··· Given records ···

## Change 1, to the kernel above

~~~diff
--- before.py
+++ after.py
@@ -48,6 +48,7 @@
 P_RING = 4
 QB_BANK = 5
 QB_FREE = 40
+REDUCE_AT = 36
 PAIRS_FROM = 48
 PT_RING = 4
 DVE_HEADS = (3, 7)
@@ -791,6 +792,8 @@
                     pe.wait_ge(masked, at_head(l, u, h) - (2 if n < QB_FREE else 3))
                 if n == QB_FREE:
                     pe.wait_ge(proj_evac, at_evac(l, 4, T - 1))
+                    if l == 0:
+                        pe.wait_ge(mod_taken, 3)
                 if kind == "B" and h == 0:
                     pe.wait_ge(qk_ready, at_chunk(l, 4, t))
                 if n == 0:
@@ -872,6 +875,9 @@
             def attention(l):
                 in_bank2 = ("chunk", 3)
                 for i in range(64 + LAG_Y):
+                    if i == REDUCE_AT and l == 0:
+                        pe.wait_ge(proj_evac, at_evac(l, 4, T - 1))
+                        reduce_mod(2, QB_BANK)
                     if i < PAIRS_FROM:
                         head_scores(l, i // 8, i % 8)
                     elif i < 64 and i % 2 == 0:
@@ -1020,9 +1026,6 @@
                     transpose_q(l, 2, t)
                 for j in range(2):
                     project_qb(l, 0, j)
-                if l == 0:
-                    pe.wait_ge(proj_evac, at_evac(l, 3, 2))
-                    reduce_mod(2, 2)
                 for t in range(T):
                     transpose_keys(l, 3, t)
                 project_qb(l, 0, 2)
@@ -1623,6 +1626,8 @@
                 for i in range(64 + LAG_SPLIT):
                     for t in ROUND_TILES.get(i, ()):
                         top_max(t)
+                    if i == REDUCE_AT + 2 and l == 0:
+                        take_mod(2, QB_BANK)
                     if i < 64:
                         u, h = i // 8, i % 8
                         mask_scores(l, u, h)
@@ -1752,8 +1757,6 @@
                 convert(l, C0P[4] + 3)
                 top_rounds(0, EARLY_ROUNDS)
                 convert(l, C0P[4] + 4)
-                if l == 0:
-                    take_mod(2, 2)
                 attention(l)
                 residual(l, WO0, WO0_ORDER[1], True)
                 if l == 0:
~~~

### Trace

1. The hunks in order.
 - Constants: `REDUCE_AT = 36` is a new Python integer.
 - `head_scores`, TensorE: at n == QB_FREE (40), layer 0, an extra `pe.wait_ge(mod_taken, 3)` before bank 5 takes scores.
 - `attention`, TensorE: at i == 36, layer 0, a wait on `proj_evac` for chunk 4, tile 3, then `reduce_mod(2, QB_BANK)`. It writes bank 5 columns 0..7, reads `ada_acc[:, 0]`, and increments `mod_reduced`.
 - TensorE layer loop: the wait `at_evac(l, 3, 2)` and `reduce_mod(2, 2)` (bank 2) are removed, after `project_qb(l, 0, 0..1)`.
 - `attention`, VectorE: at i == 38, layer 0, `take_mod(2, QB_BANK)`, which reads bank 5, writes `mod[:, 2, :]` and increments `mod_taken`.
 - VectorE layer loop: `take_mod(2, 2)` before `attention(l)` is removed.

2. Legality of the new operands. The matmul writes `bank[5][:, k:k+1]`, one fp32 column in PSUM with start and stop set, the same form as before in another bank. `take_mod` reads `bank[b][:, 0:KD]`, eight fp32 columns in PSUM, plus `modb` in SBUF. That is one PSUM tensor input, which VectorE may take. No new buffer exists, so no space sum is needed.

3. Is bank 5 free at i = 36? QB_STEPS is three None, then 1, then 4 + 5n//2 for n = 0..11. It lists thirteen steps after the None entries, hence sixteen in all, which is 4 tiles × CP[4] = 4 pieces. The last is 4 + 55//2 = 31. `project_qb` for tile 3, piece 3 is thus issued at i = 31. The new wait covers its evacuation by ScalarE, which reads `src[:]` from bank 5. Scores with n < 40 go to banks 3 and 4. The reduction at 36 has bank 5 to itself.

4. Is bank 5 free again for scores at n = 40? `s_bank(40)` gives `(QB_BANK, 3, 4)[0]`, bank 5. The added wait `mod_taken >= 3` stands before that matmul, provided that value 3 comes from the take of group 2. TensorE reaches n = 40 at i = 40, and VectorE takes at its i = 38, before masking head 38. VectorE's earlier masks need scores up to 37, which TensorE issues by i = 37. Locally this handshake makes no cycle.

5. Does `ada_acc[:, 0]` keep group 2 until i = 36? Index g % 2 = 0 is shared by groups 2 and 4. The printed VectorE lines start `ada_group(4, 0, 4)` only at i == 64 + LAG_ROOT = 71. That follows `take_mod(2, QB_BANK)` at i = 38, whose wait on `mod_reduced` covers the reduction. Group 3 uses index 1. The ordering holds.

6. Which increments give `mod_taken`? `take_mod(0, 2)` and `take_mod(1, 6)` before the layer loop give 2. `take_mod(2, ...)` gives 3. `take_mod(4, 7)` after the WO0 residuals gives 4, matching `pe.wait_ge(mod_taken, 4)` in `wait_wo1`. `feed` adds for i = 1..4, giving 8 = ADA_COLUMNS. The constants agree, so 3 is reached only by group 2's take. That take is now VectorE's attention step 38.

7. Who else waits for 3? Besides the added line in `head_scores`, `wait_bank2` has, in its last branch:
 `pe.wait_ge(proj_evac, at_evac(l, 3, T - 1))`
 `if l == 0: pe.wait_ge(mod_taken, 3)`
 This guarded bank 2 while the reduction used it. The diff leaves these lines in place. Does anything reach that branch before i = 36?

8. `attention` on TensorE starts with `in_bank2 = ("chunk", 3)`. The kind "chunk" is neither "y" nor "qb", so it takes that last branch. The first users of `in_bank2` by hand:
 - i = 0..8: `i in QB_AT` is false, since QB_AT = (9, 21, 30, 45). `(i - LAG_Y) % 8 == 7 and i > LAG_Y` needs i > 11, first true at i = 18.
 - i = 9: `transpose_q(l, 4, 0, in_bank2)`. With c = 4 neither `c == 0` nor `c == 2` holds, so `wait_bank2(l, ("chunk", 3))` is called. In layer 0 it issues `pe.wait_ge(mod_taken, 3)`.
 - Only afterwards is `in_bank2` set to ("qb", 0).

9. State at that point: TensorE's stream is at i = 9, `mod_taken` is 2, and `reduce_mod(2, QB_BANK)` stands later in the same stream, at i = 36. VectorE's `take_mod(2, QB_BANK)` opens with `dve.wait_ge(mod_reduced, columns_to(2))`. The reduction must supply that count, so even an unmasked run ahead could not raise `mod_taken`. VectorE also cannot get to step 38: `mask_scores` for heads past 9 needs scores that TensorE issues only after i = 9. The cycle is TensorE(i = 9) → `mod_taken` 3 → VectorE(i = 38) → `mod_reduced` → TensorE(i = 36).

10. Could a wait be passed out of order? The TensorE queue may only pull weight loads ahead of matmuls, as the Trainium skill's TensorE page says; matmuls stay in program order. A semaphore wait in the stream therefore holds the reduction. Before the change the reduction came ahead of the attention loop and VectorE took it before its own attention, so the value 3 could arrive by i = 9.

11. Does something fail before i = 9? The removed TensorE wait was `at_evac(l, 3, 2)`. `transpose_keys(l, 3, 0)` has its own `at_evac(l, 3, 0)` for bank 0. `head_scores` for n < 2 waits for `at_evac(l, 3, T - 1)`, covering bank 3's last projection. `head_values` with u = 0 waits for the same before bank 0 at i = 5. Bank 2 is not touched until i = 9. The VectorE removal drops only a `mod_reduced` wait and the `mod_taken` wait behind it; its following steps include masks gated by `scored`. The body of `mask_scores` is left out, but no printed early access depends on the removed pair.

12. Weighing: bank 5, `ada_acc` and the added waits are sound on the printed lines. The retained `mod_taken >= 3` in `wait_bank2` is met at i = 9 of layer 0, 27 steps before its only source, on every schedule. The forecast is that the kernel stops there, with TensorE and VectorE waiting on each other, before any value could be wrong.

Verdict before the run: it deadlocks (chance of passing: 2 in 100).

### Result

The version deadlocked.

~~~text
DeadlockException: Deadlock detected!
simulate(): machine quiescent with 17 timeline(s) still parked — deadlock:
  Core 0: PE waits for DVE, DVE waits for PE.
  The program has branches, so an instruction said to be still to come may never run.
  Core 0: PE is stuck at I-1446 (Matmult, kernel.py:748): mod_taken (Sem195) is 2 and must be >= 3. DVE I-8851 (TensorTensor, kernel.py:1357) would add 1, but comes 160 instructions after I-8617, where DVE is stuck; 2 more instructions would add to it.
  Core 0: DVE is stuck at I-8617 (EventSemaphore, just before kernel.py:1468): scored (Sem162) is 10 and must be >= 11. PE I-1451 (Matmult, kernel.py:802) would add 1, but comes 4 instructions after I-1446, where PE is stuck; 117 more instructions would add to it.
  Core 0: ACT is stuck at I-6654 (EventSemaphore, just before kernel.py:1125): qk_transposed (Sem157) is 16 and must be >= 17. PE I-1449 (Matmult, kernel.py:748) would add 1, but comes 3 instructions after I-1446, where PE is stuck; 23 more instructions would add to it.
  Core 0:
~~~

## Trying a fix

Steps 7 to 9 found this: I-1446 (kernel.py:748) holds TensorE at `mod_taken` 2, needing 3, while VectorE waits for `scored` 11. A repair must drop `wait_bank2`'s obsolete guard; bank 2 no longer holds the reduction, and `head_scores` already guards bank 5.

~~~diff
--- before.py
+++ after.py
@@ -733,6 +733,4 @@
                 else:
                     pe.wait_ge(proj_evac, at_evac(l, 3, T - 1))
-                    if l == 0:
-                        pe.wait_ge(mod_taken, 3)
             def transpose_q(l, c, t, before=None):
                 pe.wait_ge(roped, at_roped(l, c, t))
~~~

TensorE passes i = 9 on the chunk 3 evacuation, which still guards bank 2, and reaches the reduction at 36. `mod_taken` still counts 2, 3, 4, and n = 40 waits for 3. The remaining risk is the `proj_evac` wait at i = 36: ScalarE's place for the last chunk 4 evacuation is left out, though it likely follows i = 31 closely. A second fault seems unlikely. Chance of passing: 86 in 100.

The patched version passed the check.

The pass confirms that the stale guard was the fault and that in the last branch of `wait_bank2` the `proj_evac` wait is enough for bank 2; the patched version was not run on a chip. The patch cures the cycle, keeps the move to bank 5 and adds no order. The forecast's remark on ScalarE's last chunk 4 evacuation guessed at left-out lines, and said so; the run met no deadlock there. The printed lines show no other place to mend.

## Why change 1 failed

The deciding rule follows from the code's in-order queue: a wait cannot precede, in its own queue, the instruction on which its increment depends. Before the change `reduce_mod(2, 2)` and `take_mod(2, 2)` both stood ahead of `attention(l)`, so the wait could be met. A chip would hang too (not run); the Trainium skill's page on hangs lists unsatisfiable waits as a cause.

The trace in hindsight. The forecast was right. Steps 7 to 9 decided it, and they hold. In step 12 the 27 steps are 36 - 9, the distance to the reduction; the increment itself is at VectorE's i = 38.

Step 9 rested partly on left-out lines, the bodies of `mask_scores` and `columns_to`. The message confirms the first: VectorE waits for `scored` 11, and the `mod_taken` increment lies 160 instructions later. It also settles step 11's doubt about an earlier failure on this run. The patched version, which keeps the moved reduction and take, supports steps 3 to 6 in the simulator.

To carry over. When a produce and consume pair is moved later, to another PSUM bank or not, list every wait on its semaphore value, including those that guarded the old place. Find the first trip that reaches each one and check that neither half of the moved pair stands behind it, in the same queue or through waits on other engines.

···

What the task asks >> Given the records above, restate word for word only the lines starting at the one with "QB_FREE = 40" and ending at the one with "head_scores(l, i //".

Final answer >>
 QB_FREE = 40
+REDUCE_AT = 36
 PAIRS_FROM = 48
 PT_RING = 4
 DVE_HEADS = (3, 7)
@@ -791,6 +792,8 @@
                     pe.wait_ge(masked, at_head(l, u, h) - (2 if n < QB_FREE else 3))
                 if n == QB_FREE:
                     pe.wait_ge(proj_evac, at_evac(l, 4, T - 1))
+                    if l == 0:
+                        pe.wait_ge(mod_taken, 3)
                 if kind == "B" and h == 0:
                     pe.wait_ge(qk_ready, at_chunk(l, 4, t))
                 if n == 0:
@@ -872,6 +875,9 @@
             def attention(l):
                 in_bank2 = ("chunk", 3)
                 for i in range(64 + LAG_Y):
+                    if i == REDUCE_AT and l == 0:
+                        pe.wait_ge(proj_evac, at_evac(l, 4, T - 1))
+                        reduce_mod(2, QB_BANK)
                     if i < PAIRS_FROM:
                         head_scores(l, i // 8, i % 8)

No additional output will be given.